* _PROVIDED MATERIAL_
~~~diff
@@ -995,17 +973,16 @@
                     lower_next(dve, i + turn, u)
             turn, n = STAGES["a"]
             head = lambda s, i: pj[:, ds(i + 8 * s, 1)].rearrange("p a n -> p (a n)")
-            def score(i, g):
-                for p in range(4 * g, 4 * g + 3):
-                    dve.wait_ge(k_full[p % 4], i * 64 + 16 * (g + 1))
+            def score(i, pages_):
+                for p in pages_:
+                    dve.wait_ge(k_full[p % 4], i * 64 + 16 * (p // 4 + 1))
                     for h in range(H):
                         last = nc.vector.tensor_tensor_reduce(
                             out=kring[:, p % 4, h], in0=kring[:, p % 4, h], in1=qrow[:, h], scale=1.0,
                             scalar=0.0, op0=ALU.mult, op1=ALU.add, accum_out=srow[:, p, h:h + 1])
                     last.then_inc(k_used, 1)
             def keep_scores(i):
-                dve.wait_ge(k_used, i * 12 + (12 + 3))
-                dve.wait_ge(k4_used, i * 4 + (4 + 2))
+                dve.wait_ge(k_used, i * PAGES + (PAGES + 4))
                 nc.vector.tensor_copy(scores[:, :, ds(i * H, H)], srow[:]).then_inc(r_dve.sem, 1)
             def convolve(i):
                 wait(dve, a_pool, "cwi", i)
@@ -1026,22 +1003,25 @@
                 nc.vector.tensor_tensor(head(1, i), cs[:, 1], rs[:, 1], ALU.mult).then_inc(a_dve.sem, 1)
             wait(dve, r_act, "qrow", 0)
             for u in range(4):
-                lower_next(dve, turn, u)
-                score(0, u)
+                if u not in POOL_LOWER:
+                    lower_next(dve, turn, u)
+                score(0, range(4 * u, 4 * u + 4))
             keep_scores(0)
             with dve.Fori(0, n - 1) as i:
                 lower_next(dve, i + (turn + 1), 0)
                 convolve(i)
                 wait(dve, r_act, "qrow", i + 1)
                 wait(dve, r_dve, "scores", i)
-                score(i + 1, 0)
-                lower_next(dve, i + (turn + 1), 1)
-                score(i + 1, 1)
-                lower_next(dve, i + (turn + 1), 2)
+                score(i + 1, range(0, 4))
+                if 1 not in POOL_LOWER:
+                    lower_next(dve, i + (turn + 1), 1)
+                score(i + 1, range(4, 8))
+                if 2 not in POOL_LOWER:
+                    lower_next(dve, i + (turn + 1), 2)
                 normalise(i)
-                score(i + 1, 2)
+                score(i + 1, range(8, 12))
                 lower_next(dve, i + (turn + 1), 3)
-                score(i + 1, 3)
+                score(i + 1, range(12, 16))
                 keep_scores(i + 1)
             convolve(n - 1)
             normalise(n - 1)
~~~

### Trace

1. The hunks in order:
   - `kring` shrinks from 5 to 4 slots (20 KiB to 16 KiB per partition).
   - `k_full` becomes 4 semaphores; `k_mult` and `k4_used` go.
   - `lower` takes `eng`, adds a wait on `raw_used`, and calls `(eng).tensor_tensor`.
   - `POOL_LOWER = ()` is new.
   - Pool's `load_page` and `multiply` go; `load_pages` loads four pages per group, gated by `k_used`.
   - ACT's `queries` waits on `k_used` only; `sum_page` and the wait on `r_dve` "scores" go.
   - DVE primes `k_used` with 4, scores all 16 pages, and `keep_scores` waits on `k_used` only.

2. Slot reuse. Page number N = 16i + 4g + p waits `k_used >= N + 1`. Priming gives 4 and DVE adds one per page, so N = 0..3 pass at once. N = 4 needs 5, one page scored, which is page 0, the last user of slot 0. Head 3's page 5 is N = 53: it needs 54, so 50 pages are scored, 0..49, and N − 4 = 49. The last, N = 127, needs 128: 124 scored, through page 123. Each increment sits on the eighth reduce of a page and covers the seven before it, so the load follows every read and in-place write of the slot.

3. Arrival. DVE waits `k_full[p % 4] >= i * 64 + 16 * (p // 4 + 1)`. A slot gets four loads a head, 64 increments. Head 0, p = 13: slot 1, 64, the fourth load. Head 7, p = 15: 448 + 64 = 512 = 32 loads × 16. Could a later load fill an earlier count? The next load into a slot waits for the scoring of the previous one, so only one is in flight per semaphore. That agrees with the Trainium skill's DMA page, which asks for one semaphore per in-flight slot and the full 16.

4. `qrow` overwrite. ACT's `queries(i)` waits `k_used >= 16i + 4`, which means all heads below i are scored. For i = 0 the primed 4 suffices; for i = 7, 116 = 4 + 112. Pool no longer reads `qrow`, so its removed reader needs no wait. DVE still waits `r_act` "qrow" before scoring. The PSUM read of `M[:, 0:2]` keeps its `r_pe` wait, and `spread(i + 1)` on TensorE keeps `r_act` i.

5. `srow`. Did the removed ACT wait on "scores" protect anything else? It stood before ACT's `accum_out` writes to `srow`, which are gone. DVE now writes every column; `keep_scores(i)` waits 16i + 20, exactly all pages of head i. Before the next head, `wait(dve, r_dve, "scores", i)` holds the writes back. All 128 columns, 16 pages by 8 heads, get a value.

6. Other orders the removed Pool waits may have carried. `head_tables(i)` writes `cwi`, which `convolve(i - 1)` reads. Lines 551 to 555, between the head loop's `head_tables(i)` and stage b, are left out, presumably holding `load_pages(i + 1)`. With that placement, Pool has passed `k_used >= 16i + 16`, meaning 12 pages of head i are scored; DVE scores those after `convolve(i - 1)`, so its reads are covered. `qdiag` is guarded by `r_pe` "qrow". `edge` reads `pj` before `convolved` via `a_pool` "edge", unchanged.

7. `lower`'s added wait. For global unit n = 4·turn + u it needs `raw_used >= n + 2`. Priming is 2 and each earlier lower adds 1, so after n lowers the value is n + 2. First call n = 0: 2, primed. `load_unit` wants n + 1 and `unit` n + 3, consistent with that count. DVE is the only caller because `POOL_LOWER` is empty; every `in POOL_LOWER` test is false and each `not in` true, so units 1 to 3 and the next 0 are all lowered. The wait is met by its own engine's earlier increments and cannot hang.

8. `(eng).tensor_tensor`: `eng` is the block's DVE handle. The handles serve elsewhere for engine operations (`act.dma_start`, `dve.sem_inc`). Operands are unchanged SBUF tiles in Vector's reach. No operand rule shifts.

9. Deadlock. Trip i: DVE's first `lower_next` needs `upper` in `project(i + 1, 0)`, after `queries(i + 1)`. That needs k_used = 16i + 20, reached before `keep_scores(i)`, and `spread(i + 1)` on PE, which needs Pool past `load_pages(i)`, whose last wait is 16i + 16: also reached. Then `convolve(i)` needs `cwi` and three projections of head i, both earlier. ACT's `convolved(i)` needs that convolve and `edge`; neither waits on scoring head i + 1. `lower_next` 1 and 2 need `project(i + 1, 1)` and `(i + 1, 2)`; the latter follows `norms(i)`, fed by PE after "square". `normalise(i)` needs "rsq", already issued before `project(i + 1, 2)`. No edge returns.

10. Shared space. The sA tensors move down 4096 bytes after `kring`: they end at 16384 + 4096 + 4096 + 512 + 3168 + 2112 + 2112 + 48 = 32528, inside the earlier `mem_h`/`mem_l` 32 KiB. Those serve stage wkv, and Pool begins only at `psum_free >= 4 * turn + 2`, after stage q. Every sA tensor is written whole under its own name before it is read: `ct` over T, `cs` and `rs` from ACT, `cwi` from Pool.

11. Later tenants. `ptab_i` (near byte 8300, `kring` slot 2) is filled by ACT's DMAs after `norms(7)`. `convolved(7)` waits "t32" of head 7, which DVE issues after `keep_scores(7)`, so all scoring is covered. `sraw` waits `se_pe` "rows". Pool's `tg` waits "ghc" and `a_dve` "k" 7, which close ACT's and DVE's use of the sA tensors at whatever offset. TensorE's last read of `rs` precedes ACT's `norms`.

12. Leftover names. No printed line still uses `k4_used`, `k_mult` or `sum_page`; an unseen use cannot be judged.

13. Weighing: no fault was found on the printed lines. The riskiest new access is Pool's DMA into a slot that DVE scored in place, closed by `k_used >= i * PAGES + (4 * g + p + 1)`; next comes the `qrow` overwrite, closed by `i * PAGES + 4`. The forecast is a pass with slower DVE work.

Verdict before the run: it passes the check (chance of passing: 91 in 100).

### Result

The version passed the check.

* _WHAT IS REQUIRED_
Copy the lines of the data above exactly as written, beginning with the line containing "and the wait" and ending with the line containing "- DVE primes", and leave out all other lines.

* _FINISHED TASK_
   - ACT's `queries` waits on `k_used` only; `sum_page` and the wait on `r_dve` "scores" go.
   - DVE primes `k_used` with 4, scores all 16 pages, and `keep_scores` waits on `k_used` only.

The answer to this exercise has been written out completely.